## EXERCISE:
In the data that follows, count the lines where "DIRECT" appears, and write only the number.

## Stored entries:

= Beginning of Section =

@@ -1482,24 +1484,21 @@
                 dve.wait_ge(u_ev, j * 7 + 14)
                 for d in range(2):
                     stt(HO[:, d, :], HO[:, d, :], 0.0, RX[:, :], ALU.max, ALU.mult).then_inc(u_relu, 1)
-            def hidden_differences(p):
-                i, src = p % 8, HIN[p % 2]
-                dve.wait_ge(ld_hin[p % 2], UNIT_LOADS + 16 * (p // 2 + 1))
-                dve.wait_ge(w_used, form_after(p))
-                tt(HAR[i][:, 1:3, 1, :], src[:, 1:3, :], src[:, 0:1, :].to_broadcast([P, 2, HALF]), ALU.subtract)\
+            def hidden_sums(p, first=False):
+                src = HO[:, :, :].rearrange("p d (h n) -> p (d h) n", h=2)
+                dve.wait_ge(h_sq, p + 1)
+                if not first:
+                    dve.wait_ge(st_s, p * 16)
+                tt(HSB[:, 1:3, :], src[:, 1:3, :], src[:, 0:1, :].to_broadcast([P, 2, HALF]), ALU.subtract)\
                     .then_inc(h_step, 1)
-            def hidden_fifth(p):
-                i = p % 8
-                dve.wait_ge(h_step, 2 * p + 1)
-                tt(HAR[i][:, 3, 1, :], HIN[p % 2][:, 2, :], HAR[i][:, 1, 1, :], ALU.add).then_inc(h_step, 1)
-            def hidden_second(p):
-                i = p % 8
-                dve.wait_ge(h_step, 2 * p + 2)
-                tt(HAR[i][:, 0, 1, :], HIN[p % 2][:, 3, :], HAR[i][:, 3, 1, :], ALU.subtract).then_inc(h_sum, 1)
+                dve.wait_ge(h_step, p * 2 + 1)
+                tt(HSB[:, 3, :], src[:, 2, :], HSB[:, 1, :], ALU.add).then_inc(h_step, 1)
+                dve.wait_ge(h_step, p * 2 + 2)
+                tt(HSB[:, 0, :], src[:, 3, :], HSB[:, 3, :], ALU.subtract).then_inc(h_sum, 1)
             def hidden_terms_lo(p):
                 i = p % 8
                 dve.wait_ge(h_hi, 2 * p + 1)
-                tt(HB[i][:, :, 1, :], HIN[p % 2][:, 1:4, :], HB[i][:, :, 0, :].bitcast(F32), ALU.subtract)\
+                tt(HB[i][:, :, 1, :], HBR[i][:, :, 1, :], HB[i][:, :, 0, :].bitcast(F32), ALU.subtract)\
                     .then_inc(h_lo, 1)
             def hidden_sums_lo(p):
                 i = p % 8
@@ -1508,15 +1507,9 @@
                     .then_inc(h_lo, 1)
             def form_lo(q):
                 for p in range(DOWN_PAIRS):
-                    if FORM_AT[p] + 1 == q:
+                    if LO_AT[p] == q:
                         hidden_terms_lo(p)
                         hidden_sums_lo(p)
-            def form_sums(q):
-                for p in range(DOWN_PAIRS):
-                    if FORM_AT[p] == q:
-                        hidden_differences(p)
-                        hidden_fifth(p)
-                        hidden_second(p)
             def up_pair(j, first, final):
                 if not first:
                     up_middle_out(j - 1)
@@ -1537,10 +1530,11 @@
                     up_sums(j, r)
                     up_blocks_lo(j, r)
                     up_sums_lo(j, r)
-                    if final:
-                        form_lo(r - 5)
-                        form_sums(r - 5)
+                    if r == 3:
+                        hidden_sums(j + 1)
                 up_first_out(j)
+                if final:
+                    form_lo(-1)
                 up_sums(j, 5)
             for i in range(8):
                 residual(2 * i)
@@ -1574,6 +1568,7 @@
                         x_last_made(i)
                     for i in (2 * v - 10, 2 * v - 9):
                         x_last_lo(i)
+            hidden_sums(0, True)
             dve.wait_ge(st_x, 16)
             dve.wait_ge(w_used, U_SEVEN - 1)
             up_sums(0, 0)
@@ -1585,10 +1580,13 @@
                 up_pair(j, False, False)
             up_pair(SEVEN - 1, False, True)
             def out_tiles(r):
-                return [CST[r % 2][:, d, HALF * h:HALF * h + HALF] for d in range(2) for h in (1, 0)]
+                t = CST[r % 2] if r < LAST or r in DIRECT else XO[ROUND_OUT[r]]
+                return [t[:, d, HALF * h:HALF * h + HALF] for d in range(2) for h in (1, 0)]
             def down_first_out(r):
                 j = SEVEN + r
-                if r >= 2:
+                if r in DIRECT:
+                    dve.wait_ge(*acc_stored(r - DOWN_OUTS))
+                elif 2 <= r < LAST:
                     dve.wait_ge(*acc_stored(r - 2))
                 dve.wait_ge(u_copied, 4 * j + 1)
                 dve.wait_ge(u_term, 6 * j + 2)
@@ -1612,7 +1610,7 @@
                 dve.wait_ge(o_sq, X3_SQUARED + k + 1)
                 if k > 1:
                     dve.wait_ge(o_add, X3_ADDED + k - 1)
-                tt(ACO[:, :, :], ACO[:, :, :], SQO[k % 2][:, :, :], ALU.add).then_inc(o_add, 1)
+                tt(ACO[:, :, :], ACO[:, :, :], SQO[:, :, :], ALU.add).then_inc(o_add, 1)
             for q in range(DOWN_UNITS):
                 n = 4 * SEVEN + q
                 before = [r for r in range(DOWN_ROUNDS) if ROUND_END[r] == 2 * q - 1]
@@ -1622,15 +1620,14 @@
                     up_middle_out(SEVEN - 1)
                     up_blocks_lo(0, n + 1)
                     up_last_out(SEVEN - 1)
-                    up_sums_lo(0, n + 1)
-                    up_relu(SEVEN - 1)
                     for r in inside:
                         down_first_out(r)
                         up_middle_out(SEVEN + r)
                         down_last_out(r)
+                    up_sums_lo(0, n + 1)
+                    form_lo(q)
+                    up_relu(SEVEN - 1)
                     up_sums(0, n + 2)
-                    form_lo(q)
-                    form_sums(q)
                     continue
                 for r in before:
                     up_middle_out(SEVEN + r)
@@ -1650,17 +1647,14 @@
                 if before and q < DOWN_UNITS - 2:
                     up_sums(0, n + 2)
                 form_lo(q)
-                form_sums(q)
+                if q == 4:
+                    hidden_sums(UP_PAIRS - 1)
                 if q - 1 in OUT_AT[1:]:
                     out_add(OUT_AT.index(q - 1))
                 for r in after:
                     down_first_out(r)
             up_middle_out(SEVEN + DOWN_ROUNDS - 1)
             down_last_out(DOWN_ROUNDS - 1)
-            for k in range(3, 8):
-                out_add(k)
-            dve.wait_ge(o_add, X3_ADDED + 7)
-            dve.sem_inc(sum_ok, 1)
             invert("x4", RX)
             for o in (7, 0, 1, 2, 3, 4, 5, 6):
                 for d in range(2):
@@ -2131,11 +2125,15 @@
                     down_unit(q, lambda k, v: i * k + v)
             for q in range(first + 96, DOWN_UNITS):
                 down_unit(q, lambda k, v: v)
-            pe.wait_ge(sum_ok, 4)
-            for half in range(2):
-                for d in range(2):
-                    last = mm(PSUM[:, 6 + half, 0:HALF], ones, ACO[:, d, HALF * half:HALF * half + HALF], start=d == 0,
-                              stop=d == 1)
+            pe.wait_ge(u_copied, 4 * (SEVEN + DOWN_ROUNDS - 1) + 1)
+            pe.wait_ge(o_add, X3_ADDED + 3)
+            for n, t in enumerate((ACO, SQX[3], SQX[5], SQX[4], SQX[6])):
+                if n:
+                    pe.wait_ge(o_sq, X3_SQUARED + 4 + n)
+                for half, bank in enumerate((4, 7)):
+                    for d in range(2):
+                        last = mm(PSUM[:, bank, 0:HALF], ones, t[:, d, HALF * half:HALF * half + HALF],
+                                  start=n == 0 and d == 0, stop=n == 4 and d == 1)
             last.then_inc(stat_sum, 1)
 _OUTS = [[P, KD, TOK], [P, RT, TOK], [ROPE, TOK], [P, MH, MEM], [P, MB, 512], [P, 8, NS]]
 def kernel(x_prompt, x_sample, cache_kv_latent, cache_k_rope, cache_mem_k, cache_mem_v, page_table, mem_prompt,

= End of Section =

## EXERCISE OUTPUT:
2